** Exercise requirements **
Lines in the material below that include "boundary" need to be tallied; give the total alone.

[Raw data]

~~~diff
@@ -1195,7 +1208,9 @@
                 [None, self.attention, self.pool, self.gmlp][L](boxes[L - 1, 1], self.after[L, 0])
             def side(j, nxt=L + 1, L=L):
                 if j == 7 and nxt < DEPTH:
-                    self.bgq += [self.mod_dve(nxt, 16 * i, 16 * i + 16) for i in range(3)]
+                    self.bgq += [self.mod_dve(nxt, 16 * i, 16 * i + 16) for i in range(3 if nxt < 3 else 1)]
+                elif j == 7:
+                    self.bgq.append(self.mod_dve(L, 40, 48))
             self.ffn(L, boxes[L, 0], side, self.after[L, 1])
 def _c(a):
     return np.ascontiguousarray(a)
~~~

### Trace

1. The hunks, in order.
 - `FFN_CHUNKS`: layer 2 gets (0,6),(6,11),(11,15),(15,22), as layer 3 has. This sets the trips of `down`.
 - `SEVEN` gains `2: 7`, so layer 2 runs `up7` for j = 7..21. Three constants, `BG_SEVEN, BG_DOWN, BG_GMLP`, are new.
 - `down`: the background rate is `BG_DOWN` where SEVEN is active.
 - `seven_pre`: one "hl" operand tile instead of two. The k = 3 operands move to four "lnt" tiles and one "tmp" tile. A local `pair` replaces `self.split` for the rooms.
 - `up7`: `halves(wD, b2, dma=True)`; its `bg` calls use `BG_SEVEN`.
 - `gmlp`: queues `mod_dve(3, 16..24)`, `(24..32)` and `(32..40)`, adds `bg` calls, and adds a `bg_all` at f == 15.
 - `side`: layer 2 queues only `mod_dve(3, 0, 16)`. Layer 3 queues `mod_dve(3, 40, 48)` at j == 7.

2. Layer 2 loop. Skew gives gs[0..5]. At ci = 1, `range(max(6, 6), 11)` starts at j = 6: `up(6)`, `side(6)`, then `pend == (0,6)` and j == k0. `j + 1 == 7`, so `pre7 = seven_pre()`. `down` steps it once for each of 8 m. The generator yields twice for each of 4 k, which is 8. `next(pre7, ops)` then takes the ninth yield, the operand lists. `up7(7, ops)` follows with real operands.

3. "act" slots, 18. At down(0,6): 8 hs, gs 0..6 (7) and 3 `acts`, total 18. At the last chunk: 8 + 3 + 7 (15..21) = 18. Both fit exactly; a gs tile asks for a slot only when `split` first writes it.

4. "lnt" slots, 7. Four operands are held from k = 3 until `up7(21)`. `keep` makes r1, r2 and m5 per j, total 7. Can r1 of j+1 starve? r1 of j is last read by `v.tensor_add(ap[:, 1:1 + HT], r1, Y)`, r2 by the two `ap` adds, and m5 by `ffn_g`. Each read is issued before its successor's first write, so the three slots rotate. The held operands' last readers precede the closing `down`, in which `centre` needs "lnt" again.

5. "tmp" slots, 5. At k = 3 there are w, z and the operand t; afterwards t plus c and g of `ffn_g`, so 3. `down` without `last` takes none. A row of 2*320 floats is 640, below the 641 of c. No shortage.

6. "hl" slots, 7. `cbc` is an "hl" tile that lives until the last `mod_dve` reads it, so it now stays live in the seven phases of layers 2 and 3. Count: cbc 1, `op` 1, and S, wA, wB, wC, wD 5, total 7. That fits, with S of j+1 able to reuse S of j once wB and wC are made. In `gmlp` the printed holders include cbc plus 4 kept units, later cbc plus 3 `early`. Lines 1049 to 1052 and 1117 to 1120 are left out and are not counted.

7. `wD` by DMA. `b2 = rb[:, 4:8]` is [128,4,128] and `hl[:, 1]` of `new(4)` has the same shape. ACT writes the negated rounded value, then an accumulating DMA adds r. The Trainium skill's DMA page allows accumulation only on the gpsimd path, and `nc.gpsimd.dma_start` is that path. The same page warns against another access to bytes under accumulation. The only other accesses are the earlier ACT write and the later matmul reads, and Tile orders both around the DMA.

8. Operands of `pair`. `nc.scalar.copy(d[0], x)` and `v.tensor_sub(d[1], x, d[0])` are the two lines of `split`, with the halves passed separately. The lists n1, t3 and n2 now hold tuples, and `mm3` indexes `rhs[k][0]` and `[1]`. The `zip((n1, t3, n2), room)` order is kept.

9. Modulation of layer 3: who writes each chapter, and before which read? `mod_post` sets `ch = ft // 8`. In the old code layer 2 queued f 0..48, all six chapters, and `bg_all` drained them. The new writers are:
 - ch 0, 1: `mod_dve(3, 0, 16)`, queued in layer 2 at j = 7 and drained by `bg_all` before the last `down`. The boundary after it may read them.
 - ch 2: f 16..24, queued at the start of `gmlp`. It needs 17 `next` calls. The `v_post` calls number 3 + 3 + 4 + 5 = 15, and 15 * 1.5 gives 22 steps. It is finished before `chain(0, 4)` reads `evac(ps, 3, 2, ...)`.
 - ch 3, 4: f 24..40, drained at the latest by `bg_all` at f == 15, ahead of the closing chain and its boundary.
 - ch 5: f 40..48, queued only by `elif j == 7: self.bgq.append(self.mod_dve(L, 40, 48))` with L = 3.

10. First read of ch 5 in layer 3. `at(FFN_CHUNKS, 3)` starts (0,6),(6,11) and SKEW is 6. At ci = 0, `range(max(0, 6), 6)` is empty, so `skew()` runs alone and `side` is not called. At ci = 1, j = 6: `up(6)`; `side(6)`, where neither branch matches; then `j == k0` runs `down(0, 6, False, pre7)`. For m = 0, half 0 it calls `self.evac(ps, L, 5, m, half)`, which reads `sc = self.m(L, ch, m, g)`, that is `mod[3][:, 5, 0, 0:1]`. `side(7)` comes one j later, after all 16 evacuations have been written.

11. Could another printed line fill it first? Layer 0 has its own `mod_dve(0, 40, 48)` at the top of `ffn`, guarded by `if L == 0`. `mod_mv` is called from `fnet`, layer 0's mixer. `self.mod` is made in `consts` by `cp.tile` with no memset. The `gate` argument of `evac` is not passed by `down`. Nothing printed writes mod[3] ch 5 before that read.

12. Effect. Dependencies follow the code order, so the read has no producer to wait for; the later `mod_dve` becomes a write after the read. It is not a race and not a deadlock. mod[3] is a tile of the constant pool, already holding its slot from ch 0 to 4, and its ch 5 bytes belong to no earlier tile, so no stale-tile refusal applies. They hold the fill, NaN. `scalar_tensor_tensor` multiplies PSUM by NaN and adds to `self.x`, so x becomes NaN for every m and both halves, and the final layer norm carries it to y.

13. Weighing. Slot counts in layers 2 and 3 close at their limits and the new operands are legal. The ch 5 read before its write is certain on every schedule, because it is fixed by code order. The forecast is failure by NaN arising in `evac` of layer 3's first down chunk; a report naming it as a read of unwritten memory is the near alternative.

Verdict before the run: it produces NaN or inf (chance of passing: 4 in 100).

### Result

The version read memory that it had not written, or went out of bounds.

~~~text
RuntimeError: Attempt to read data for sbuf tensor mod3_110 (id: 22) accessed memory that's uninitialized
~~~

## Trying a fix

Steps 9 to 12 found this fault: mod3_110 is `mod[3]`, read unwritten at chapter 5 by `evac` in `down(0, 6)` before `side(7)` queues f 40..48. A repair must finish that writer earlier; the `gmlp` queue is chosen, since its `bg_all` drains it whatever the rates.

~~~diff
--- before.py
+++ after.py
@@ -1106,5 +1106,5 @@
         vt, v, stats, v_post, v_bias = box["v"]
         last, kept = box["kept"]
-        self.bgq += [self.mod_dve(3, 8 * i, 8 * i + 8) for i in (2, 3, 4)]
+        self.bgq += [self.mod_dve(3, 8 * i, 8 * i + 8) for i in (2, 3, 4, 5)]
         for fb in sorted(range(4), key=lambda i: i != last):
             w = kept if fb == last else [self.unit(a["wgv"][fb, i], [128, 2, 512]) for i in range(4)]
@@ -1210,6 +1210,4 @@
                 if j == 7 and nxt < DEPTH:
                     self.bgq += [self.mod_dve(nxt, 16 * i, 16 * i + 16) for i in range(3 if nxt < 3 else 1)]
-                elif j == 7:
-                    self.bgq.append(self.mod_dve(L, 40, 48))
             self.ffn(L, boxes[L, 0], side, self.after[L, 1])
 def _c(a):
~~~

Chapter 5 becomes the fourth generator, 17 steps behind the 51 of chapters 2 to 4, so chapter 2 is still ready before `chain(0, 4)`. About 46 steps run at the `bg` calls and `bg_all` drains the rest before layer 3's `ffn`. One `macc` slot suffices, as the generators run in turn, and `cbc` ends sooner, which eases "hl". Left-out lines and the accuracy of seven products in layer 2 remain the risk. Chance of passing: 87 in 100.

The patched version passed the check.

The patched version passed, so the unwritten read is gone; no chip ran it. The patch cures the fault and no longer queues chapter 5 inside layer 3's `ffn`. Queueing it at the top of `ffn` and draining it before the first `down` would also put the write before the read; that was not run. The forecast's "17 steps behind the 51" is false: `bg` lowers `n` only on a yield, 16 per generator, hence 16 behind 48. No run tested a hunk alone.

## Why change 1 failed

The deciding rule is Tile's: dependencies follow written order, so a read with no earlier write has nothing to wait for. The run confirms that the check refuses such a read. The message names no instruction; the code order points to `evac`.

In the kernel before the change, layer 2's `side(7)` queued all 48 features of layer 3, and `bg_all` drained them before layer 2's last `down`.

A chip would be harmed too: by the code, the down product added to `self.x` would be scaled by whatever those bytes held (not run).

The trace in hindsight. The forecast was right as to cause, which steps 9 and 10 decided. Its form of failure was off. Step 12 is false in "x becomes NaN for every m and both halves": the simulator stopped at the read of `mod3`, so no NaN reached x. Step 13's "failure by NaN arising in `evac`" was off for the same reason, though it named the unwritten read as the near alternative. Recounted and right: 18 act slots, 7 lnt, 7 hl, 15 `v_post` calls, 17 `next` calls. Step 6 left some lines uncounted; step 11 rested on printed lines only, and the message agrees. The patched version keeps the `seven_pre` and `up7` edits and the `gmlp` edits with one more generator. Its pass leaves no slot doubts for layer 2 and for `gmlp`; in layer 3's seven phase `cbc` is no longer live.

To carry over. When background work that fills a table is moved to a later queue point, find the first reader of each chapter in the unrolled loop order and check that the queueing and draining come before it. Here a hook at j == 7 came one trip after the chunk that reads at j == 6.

[/Raw data]

** Your solution **
2